*** Data for this task ***
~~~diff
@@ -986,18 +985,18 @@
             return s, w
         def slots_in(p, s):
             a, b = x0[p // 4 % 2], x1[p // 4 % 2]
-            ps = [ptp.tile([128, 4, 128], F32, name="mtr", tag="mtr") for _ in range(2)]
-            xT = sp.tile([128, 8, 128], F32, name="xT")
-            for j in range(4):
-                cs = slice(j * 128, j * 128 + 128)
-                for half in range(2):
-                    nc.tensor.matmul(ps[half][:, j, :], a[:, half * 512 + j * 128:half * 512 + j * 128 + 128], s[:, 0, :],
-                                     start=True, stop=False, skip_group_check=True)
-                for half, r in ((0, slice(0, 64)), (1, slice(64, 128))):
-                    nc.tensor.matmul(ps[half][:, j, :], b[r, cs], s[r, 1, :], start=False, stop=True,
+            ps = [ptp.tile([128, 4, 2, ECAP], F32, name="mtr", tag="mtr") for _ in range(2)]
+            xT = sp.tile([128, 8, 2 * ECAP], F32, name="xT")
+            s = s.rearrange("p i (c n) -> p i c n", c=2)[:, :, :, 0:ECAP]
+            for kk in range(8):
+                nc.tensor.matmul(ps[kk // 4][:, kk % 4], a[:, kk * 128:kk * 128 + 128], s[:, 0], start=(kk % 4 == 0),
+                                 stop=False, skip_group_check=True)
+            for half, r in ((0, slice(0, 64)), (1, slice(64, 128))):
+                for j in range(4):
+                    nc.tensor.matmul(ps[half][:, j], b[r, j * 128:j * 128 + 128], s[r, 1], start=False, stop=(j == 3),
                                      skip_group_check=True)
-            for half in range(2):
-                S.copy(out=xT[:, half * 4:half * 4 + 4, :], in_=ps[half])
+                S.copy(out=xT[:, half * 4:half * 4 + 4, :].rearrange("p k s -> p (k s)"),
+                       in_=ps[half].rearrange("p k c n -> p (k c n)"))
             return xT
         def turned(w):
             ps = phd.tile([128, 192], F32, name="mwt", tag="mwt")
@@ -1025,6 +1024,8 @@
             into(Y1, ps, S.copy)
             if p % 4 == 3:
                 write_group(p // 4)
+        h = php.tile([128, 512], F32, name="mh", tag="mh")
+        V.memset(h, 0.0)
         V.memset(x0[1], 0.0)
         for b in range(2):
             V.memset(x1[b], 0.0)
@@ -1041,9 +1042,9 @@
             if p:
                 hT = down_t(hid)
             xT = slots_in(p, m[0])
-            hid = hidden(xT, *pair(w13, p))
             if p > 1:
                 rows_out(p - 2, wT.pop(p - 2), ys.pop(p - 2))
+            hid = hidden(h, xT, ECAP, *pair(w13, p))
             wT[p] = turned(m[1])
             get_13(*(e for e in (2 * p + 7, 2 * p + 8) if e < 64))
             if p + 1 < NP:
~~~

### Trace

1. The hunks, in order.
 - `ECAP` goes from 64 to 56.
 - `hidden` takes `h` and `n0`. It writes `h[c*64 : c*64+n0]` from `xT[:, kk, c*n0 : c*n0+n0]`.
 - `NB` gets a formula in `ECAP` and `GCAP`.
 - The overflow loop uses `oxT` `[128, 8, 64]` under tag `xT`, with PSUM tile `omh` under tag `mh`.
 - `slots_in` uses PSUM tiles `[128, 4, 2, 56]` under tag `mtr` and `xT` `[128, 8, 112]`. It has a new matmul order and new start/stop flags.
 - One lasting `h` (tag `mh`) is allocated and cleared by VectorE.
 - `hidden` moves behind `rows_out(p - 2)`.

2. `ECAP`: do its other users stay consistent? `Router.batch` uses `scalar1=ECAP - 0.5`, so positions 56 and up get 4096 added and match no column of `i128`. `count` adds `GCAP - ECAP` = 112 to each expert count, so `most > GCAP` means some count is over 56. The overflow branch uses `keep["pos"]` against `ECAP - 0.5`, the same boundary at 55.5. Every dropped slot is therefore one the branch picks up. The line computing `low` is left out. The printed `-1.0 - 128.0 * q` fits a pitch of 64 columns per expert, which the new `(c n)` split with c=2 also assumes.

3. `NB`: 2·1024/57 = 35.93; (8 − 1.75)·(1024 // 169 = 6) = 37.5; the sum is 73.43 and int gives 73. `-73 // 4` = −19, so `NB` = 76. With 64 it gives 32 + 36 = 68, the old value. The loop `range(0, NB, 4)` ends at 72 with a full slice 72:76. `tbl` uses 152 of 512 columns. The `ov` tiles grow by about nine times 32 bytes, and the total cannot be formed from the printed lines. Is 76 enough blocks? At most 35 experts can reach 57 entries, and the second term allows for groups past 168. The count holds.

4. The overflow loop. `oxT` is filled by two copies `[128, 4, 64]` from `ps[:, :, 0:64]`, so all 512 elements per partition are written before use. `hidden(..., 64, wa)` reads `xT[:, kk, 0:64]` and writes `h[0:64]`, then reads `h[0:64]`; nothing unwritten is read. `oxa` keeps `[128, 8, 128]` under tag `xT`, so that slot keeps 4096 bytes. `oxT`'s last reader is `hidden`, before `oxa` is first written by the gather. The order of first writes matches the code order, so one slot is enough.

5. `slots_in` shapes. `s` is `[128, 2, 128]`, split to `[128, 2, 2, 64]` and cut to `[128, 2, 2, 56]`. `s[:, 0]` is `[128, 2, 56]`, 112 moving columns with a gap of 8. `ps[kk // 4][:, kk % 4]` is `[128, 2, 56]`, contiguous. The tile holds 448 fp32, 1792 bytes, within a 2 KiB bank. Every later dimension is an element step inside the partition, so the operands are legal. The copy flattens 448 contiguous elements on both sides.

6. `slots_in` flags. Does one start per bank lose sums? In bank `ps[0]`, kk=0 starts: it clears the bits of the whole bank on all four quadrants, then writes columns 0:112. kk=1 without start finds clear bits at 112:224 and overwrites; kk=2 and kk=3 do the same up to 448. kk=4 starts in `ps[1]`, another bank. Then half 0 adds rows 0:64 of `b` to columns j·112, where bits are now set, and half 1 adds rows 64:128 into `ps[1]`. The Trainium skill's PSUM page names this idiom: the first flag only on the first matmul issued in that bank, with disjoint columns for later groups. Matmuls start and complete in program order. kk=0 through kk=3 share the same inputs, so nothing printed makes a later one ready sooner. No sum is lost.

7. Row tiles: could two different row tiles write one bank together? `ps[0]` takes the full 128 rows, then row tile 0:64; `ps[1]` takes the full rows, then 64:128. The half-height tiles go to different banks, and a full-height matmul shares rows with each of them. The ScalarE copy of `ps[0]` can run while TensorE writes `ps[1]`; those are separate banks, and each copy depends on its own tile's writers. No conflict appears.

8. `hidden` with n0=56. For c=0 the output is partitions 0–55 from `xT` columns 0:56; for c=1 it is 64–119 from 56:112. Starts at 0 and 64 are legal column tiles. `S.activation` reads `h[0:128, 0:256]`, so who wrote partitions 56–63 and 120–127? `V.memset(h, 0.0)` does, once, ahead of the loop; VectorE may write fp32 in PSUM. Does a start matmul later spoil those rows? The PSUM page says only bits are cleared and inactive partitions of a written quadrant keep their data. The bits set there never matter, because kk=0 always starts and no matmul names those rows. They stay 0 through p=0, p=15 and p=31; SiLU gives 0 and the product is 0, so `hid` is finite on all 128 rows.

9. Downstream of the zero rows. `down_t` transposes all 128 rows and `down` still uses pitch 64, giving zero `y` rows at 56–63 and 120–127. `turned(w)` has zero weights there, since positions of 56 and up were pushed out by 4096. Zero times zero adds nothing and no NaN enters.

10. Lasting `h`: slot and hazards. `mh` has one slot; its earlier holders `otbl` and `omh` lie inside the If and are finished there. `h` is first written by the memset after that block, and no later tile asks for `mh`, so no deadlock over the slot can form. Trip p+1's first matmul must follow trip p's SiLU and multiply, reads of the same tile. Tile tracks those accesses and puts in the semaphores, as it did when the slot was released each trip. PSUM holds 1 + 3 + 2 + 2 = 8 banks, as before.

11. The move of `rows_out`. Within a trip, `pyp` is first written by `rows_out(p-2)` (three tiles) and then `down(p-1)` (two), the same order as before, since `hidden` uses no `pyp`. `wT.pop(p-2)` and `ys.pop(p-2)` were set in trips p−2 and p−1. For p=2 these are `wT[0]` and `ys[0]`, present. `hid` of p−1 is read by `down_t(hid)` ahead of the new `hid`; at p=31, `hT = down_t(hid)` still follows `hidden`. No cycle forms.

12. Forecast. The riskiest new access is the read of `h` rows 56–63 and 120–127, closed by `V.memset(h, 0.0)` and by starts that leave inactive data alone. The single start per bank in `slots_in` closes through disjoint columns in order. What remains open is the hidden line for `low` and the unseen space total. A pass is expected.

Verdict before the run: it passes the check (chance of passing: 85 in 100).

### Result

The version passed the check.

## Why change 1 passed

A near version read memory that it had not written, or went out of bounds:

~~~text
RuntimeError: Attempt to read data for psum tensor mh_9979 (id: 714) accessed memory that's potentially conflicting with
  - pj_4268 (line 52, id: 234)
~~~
*** End of Data for this task ***
--- About this exercise ---
Within the records, filter for lines that contain the word "takes" and show each one.

--- Exercise output ---
 - `hidden` takes `h` and `n0`. It writes `h[c*64 : c*64+n0]` from `xT[:, kk, c*n0 : c*n0+n0]`.
7. Row tiles: could two different row tiles write one bank together? `ps[0]` takes the full 128 rows, then row tile 0:64; `ps[1]` takes the full rows, then 64:128. The half-height tiles go to different banks, and a full-height matmul shares rows with each of them. The ScalarE copy of `ps[0]` can run while TensorE writes `ps[1]`; those are separate banks, and each copy depends on its own tile's writers. No conflict appears.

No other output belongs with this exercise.